[Stored data]
------------------------------------------------------------
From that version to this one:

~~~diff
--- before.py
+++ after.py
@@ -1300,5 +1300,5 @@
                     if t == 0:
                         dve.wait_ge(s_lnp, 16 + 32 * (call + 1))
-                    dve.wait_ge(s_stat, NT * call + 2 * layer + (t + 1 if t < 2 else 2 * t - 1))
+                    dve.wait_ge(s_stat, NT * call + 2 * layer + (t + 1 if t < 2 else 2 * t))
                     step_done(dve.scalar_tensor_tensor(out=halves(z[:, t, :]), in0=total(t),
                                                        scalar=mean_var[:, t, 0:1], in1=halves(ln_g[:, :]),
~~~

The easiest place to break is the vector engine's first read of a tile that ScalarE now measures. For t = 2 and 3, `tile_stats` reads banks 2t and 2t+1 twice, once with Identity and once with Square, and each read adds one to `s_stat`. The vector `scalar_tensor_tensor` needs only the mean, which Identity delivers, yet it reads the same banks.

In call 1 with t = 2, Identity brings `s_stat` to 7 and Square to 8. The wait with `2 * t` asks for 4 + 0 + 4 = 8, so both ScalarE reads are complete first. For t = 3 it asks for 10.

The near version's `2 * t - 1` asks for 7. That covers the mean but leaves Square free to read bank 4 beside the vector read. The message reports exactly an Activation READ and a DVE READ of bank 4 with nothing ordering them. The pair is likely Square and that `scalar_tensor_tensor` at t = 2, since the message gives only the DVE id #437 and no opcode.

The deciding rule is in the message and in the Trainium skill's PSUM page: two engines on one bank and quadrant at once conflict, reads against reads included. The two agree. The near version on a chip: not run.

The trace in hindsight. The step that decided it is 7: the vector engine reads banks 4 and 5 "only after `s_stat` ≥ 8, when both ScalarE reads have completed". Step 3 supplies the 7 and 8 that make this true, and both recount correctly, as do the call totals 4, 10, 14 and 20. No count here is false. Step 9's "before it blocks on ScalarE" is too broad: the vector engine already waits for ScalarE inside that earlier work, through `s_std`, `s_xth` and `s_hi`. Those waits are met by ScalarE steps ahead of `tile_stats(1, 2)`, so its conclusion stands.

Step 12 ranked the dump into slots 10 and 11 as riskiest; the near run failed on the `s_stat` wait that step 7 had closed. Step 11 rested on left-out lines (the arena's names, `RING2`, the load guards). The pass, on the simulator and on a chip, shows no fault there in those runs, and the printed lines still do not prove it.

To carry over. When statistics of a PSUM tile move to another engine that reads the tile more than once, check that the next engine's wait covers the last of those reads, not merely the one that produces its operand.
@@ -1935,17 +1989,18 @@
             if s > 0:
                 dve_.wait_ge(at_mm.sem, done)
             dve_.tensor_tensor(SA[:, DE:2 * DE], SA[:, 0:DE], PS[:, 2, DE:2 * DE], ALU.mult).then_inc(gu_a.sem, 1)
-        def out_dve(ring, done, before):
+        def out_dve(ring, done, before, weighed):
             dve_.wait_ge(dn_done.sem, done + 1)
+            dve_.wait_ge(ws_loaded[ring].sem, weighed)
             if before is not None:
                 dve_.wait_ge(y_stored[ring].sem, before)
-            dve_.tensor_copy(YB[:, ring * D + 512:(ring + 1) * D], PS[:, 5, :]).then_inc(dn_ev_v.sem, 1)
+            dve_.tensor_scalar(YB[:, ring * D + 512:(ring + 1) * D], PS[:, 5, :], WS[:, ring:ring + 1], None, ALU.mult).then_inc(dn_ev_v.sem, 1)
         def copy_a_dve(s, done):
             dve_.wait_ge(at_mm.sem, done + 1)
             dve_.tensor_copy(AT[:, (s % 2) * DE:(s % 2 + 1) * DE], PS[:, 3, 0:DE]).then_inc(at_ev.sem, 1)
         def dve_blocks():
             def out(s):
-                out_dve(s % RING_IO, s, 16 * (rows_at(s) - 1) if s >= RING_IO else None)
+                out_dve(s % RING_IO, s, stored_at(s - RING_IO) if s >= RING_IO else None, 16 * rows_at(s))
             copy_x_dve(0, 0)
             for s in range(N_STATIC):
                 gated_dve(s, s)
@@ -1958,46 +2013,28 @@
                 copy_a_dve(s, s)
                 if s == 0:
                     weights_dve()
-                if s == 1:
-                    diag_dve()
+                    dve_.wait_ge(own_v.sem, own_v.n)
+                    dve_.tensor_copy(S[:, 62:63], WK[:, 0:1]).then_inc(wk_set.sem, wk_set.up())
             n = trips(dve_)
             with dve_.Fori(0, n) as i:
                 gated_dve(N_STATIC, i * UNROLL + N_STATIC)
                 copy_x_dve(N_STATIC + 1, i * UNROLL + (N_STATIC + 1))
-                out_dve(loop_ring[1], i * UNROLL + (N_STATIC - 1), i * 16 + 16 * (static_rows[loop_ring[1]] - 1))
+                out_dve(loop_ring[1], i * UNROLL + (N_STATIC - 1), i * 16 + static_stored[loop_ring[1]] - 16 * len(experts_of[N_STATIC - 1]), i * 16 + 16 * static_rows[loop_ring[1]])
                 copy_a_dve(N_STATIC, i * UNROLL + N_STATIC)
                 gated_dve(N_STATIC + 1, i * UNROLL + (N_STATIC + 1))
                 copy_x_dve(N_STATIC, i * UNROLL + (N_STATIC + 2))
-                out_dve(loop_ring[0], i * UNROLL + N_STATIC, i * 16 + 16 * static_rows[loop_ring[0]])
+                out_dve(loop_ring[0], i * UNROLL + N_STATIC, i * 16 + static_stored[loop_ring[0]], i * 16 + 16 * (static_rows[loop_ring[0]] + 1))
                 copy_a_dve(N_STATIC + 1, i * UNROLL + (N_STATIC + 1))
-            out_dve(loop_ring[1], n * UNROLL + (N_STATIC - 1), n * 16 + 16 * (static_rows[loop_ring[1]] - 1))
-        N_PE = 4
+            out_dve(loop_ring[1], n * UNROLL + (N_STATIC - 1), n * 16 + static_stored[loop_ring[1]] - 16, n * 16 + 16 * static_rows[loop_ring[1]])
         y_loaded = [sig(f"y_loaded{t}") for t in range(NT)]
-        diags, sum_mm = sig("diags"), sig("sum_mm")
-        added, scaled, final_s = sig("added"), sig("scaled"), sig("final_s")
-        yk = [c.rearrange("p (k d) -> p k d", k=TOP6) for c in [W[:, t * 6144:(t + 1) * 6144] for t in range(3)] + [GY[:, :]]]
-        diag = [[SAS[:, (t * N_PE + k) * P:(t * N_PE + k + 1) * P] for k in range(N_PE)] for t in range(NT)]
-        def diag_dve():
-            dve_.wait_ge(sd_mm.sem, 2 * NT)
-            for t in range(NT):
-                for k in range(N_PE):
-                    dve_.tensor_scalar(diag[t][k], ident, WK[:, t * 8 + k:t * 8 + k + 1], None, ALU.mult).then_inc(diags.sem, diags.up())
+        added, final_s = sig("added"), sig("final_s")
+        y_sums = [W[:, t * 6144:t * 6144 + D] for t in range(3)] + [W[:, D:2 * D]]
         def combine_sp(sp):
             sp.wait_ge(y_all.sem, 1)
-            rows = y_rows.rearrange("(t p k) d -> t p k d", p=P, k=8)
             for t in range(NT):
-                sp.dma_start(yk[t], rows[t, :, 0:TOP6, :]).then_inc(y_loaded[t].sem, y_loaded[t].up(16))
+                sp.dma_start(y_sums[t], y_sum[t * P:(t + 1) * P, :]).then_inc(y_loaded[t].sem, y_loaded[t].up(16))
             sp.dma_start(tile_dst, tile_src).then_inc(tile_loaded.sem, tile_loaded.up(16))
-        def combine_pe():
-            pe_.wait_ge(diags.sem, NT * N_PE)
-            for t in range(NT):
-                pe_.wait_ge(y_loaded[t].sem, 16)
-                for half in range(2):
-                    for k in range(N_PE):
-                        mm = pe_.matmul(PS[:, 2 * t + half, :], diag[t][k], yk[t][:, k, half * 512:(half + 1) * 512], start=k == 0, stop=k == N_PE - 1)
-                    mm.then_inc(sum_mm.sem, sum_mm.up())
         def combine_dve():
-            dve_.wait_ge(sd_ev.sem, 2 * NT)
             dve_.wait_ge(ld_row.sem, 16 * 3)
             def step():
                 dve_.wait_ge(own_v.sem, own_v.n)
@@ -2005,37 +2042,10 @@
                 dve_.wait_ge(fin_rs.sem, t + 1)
------------------------------------------------------------
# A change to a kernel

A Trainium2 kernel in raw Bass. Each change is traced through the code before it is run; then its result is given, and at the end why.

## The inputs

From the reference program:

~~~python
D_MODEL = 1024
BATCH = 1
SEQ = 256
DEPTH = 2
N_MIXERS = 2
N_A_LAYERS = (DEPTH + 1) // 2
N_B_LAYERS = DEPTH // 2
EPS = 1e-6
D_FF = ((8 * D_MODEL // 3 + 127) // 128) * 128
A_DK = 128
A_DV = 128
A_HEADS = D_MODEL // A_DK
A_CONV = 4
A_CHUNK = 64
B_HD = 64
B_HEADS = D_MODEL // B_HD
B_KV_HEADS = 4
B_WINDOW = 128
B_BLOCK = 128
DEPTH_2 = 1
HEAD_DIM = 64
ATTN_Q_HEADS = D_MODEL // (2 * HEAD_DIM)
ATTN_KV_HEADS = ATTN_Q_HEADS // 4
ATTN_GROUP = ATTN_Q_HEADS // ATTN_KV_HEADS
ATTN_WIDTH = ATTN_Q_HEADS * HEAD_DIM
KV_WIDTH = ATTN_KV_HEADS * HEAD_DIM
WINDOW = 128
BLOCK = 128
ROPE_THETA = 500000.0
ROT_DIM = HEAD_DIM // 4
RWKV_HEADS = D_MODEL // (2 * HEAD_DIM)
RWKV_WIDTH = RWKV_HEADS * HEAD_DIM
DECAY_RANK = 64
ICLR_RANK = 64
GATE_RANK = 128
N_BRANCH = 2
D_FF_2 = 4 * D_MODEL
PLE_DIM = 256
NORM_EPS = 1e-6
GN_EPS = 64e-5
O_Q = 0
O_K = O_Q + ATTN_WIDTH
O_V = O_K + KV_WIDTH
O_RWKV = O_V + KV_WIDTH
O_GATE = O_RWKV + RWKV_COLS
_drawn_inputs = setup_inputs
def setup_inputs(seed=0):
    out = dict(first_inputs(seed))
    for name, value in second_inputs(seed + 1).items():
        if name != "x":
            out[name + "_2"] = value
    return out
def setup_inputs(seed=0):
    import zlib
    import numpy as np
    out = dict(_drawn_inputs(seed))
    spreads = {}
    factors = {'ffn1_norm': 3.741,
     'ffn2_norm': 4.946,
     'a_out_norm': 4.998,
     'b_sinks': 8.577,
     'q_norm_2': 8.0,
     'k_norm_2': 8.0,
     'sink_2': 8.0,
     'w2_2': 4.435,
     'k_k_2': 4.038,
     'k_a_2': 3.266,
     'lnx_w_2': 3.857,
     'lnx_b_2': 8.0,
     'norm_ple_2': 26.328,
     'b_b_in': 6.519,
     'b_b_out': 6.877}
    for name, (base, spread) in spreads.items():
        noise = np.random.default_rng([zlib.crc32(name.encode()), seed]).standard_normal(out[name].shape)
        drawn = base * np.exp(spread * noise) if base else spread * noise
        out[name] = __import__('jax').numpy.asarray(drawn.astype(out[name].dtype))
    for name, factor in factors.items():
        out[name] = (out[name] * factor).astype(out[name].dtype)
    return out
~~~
------------------------------------------------------------
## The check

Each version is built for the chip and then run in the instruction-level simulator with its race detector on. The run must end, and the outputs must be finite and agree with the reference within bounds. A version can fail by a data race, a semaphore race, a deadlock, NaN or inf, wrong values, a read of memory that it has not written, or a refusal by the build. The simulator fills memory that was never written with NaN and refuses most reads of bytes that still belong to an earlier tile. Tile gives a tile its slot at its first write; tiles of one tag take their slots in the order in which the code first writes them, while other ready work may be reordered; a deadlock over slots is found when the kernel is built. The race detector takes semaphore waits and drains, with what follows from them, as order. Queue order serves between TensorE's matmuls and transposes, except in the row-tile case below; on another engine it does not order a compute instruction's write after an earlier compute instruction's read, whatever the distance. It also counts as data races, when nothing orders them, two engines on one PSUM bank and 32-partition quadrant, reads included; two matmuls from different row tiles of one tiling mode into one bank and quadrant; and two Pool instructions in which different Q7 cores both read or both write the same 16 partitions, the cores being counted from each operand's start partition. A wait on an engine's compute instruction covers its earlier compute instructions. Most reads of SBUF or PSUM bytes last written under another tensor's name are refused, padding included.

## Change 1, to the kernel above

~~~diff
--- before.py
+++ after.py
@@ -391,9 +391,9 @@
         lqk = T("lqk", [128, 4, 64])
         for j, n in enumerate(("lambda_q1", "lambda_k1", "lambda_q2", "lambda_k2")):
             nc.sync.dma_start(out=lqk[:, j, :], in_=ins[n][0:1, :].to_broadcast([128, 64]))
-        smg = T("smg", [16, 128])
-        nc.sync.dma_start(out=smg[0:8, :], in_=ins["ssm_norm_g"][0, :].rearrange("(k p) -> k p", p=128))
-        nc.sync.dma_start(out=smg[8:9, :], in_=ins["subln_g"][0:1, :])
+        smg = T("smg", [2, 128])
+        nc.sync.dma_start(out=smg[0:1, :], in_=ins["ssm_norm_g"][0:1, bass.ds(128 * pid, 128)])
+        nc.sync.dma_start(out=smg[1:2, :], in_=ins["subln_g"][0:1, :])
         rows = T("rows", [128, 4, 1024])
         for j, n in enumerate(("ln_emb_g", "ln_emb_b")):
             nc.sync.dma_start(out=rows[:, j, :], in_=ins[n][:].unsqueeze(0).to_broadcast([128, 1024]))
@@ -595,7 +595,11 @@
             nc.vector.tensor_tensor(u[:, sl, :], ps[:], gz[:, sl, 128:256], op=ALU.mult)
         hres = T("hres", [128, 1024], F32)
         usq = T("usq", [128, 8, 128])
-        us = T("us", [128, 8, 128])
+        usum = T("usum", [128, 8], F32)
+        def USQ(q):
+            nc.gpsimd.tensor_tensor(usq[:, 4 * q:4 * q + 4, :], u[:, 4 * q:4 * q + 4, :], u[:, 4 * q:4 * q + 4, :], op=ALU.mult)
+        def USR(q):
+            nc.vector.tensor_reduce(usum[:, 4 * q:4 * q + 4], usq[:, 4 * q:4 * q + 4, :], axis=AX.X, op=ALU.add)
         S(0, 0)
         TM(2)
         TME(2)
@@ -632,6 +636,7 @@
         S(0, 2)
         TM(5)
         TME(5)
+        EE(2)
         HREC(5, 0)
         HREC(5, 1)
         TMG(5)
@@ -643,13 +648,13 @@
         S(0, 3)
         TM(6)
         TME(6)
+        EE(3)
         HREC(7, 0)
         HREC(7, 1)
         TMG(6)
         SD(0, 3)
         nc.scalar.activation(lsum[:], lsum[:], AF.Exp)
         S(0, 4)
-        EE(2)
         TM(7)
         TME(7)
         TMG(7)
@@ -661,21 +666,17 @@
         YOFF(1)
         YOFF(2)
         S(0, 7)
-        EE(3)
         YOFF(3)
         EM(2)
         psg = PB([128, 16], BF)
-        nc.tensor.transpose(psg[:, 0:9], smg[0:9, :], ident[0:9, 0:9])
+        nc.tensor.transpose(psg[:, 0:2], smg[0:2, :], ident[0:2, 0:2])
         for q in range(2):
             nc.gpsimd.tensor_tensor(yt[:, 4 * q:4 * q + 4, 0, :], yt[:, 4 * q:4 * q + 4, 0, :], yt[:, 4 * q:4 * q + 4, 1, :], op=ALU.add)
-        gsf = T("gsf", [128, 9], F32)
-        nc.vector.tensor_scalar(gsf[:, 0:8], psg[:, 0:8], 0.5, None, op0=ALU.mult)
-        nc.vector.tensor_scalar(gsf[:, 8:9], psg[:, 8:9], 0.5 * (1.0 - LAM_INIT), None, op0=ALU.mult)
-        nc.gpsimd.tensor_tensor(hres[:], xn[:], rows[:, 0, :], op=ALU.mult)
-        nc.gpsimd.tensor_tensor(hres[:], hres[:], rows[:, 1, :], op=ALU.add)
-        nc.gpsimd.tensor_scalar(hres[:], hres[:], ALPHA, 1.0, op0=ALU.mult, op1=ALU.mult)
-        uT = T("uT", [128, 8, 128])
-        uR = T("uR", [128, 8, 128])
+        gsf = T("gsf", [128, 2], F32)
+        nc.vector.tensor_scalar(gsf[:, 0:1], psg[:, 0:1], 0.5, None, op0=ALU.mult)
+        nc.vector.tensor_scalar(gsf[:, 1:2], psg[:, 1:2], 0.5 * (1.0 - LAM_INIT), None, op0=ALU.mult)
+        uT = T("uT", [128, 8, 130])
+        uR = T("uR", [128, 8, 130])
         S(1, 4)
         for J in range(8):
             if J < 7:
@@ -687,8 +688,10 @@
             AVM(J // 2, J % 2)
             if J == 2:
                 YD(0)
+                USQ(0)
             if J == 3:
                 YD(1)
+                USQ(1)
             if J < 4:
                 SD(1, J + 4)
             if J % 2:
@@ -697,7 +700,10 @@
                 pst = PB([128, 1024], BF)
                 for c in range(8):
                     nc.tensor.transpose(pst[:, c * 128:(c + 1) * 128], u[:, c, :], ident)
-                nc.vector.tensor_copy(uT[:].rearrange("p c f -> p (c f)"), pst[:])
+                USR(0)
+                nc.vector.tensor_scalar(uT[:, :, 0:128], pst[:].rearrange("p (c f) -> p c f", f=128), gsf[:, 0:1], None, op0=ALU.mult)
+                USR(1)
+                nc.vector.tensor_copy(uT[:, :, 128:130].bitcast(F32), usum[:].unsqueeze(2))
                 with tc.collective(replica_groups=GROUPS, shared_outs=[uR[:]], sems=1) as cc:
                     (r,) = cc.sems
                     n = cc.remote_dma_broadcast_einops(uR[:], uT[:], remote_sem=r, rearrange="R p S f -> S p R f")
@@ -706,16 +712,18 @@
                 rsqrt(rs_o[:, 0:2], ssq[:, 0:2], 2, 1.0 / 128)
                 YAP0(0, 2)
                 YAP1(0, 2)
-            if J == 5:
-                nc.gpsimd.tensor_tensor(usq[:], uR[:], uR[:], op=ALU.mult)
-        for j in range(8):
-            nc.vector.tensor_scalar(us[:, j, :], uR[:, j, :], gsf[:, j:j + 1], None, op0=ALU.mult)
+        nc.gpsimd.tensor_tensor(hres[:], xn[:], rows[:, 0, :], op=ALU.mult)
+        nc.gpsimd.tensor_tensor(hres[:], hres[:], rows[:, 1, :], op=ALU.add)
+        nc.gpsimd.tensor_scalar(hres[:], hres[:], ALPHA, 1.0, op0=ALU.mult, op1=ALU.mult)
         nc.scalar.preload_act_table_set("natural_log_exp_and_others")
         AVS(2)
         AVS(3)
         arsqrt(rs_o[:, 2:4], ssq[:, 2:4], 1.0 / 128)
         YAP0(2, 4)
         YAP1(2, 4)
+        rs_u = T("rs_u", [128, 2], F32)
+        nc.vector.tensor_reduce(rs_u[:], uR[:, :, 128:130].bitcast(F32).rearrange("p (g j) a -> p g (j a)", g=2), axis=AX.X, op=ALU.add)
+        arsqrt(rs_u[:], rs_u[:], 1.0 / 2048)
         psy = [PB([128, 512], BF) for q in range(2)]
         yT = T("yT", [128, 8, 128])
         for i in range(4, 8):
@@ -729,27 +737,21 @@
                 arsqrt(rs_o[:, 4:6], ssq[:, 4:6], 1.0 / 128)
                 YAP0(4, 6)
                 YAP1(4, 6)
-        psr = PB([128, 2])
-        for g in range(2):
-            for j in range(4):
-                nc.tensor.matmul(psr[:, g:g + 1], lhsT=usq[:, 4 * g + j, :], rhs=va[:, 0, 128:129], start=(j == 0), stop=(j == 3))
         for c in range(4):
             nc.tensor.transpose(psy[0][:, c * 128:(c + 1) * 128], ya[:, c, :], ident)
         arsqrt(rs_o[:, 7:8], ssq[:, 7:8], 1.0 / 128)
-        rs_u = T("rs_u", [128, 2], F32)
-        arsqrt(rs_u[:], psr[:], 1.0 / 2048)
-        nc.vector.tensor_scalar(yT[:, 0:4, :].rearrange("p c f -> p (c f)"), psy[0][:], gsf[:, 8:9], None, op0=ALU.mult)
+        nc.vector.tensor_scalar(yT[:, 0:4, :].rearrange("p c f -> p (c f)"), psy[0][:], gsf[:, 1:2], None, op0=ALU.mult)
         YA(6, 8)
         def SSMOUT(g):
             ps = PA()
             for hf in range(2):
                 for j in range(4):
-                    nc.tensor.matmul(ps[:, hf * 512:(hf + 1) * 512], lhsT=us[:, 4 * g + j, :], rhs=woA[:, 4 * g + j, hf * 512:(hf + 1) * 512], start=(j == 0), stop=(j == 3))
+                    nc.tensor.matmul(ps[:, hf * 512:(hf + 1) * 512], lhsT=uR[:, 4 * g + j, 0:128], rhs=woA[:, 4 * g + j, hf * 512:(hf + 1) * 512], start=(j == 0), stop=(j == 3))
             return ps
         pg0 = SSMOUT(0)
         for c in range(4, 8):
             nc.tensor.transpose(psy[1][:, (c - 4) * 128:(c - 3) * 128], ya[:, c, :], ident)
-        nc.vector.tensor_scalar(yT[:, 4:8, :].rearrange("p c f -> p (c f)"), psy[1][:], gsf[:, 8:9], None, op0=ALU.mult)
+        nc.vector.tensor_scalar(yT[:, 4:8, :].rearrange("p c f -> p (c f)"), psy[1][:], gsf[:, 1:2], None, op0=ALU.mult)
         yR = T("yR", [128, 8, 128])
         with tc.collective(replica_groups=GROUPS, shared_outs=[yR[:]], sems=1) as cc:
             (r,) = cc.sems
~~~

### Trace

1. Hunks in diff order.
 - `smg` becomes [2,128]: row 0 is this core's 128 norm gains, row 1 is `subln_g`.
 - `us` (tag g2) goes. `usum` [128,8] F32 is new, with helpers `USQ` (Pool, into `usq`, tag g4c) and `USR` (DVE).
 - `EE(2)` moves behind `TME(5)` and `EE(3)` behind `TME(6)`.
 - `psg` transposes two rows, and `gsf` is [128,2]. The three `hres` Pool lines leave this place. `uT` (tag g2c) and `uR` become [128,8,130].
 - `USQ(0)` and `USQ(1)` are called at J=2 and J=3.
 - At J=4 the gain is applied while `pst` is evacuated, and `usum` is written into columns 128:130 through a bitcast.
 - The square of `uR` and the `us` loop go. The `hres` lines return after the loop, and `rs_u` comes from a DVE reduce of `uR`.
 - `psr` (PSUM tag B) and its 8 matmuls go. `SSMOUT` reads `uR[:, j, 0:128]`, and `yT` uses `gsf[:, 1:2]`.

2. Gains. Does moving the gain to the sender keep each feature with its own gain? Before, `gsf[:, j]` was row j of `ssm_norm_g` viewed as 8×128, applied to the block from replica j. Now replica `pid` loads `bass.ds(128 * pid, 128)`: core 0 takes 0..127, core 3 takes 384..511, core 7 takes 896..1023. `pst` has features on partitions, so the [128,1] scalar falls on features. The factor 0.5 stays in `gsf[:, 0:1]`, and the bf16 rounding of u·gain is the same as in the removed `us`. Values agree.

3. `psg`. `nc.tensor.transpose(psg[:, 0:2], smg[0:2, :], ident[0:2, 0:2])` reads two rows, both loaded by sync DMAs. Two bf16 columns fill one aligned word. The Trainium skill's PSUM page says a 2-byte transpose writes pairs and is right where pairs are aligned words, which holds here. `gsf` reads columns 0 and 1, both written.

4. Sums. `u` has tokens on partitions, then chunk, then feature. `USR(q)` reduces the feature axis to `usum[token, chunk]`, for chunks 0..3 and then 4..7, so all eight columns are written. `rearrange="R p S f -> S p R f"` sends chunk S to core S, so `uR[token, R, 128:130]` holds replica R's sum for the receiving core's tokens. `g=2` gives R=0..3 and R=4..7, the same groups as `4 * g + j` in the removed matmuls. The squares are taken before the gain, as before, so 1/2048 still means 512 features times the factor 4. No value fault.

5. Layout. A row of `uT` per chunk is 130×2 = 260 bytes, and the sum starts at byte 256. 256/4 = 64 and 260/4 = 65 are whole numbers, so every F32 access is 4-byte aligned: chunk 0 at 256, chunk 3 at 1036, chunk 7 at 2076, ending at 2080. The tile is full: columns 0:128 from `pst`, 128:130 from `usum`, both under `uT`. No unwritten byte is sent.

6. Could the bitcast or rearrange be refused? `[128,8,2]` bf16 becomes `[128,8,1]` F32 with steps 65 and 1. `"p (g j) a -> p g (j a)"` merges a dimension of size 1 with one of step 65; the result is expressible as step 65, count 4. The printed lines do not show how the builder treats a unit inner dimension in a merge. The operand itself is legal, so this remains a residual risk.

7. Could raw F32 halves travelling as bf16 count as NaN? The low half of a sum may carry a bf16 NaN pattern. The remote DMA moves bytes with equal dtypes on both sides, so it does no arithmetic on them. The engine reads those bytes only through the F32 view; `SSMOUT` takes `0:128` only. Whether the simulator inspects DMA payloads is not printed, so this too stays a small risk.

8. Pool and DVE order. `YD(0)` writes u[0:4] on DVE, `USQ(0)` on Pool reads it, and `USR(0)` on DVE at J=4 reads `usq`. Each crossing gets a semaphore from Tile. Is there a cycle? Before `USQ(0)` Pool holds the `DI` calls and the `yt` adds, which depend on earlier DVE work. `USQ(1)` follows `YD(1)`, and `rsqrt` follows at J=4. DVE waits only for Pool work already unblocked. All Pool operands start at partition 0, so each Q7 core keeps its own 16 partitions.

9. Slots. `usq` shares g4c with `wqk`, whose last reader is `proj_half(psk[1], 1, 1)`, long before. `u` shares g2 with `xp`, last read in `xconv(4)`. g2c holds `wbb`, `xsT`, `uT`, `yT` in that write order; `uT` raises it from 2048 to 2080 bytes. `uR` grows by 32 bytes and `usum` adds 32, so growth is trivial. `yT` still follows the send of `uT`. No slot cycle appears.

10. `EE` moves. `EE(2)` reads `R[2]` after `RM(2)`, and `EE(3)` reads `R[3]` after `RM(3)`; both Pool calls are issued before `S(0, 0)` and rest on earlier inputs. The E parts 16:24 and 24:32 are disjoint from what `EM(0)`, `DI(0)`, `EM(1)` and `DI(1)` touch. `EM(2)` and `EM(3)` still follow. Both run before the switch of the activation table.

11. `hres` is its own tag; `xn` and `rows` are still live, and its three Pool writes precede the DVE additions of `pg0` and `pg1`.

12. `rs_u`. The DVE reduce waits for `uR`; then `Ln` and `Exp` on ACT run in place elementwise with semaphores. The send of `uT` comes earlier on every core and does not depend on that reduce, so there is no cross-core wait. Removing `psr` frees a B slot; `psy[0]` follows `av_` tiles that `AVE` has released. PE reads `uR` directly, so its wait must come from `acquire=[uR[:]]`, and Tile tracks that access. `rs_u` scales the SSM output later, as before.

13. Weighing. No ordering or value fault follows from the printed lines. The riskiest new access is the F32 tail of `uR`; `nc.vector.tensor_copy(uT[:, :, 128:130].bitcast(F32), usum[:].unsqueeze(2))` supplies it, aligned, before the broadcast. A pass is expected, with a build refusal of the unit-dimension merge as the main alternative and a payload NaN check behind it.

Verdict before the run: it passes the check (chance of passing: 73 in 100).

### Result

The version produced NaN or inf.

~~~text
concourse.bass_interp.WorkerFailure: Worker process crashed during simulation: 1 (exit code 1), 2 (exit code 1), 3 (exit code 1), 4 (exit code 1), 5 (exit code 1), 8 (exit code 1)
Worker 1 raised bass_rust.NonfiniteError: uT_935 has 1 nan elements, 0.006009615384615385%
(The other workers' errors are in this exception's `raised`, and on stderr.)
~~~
------------------------------------------------------------
TASK DETAILS
Your task is to collect every line above that contains the word "seed".

THE COMPLETED TASK
def setup_inputs(seed=0):
    out = dict(first_inputs(seed))
    for name, value in second_inputs(seed + 1).items():
def setup_inputs(seed=0):
    out = dict(_drawn_inputs(seed))
        noise = np.random.default_rng([zlib.crc32(name.encode()), seed]).standard_normal(out[name].shape)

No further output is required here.